━━ Input material

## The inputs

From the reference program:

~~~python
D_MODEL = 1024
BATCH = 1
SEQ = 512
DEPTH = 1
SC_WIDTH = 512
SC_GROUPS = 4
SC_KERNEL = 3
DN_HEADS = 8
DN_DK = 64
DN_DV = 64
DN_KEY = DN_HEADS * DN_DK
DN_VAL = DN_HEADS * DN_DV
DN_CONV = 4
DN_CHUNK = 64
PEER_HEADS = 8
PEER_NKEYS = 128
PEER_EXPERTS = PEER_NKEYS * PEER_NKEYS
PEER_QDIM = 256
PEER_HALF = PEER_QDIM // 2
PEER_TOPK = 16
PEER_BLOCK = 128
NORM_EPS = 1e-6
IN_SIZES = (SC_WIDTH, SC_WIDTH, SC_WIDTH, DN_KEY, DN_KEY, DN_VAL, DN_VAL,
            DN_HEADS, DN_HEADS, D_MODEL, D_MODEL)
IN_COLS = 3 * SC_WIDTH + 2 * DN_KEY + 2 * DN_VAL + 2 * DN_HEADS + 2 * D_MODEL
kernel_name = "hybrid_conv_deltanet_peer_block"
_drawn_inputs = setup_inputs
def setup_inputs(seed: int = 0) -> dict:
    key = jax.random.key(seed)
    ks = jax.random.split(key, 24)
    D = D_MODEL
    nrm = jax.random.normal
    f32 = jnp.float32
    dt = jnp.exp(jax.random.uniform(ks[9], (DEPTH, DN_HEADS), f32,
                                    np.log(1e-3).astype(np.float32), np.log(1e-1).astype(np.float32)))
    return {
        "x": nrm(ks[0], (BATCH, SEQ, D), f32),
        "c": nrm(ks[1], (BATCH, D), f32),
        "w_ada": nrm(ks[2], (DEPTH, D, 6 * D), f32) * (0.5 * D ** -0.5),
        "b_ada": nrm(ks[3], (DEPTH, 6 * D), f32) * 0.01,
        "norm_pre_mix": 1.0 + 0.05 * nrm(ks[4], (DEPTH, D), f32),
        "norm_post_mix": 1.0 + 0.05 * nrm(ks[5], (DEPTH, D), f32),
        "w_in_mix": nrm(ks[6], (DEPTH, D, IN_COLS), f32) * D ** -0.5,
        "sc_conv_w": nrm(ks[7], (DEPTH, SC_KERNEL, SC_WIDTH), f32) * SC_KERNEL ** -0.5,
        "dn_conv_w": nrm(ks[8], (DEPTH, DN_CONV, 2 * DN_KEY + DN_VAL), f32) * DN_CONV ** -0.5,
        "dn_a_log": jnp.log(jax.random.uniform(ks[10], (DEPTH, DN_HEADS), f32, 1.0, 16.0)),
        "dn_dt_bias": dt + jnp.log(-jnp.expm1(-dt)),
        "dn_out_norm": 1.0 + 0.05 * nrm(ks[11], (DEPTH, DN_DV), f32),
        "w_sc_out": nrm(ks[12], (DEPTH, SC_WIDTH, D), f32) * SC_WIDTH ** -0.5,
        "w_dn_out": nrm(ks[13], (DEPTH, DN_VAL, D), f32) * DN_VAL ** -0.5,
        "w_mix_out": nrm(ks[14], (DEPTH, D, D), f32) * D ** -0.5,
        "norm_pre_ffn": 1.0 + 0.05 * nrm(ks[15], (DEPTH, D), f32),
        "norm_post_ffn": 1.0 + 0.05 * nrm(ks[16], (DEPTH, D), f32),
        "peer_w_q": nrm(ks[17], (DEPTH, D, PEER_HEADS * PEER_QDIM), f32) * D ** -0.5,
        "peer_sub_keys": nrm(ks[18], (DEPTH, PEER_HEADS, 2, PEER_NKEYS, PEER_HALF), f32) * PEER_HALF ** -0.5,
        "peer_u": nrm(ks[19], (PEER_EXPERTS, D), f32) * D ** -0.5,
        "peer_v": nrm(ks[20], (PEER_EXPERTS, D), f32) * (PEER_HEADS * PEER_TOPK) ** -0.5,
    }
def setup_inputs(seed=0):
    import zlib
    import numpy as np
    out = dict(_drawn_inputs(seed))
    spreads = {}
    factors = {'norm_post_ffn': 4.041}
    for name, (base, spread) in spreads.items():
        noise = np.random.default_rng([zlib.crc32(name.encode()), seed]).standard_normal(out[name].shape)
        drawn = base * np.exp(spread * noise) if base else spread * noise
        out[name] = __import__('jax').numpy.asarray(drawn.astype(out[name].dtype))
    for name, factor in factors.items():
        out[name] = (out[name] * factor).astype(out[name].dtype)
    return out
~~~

━━━━

■ **Work instructions**
Restate the records word for word, keeping every line.

■ **Answer below**
## The inputs

From the reference program:

~~~python
D_MODEL = 1024
BATCH = 1
SEQ = 512
DEPTH = 1
SC_WIDTH = 512
SC_GROUPS = 4
SC_KERNEL = 3
DN_HEADS = 8
DN_DK = 64
DN_DV = 64
DN_KEY = DN_HEADS * DN_DK
DN_VAL = DN_HEADS * DN_DV
DN_CONV = 4
DN_CHUNK = 64
PEER_HEADS = 8
PEER_NKEYS = 128
PEER_EXPERTS = PEER_NKEYS * PEER_NKEYS
PEER_QDIM = 256
PEER_HALF = PEER_QDIM // 2
PEER_TOPK = 16
PEER_BLOCK = 128
NORM_EPS = 1e-6
IN_SIZES = (SC_WIDTH, SC_WIDTH, SC_WIDTH, DN_KEY, DN_KEY, DN_VAL, DN_VAL,
            DN_HEADS, DN_HEADS, D_MODEL, D_MODEL)
IN_COLS = 3 * SC_WIDTH + 2 * DN_KEY + 2 * DN_VAL + 2 * DN_HEADS + 2 * D_MODEL
kernel_name = "hybrid_conv_deltanet_peer_block"
_drawn_inputs = setup_inputs
def setup_inputs(seed: int = 0) -> dict:
    key = jax.random.key(seed)
    ks = jax.random.split(key, 24)
    D = D_MODEL
    nrm = jax.random.normal
    f32 = jnp.float32
    dt = jnp.exp(jax.random.uniform(ks[9], (DEPTH, DN_HEADS), f32,
                                    np.log(1e-3).astype(np.float32), np.log(1e-1).astype(np.float32)))
    return {
        "x": nrm(ks[0], (BATCH, SEQ, D), f32),
        "c": nrm(ks[1], (BATCH, D), f32),
        "w_ada": nrm(ks[2], (DEPTH, D, 6 * D), f32) * (0.5 * D ** -0.5),
        "b_ada": nrm(ks[3], (DEPTH, 6 * D), f32) * 0.01,
        "norm_pre_mix": 1.0 + 0.05 * nrm(ks[4], (DEPTH, D), f32),
        "norm_post_mix": 1.0 + 0.05 * nrm(ks[5], (DEPTH, D), f32),
        "w_in_mix": nrm(ks[6], (DEPTH, D, IN_COLS), f32) * D ** -0.5,
        "sc_conv_w": nrm(ks[7], (DEPTH, SC_KERNEL, SC_WIDTH), f32) * SC_KERNEL ** -0.5,
        "dn_conv_w": nrm(ks[8], (DEPTH, DN_CONV, 2 * DN_KEY + DN_VAL), f32) * DN_CONV ** -0.5,
        "dn_a_log": jnp.log(jax.random.uniform(ks[10], (DEPTH, DN_HEADS), f32, 1.0, 16.0)),
        "dn_dt_bias": dt + jnp.log(-jnp.expm1(-dt)),
        "dn_out_norm": 1.0 + 0.05 * nrm(ks[11], (DEPTH, DN_DV), f32),
        "w_sc_out": nrm(ks[12], (DEPTH, SC_WIDTH, D), f32) * SC_WIDTH ** -0.5,
        "w_dn_out": nrm(ks[13], (DEPTH, DN_VAL, D), f32) * DN_VAL ** -0.5,
        "w_mix_out": nrm(ks[14], (DEPTH, D, D), f32) * D ** -0.5,
        "norm_pre_ffn": 1.0 + 0.05 * nrm(ks[15], (DEPTH, D), f32),
        "norm_post_ffn": 1.0 + 0.05 * nrm(ks[16], (DEPTH, D), f32),
        "peer_w_q": nrm(ks[17], (DEPTH, D, PEER_HEADS * PEER_QDIM), f32) * D ** -0.5,
        "peer_sub_keys": nrm(ks[18], (DEPTH, PEER_HEADS, 2, PEER_NKEYS, PEER_HALF), f32) * PEER_HALF ** -0.5,
        "peer_u": nrm(ks[19], (PEER_EXPERTS, D), f32) * D ** -0.5,
        "peer_v": nrm(ks[20], (PEER_EXPERTS, D), f32) * (PEER_HEADS * PEER_TOPK) ** -0.5,
    }
def setup_inputs(seed=0):
    import zlib
    import numpy as np
    out = dict(_drawn_inputs(seed))
    spreads = {}
    factors = {'norm_post_ffn': 4.041}
    for name, (base, spread) in spreads.items():
        noise = np.random.default_rng([zlib.crc32(name.encode()), seed]).standard_normal(out[name].shape)
        drawn = base * np.exp(spread * noise) if base else spread * noise
        out[name] = __import__('jax').numpy.asarray(drawn.astype(out[name].dtype))
    for name, factor in factors.items():
        out[name] = (out[name] * factor).astype(out[name].dtype)
    return out
~~~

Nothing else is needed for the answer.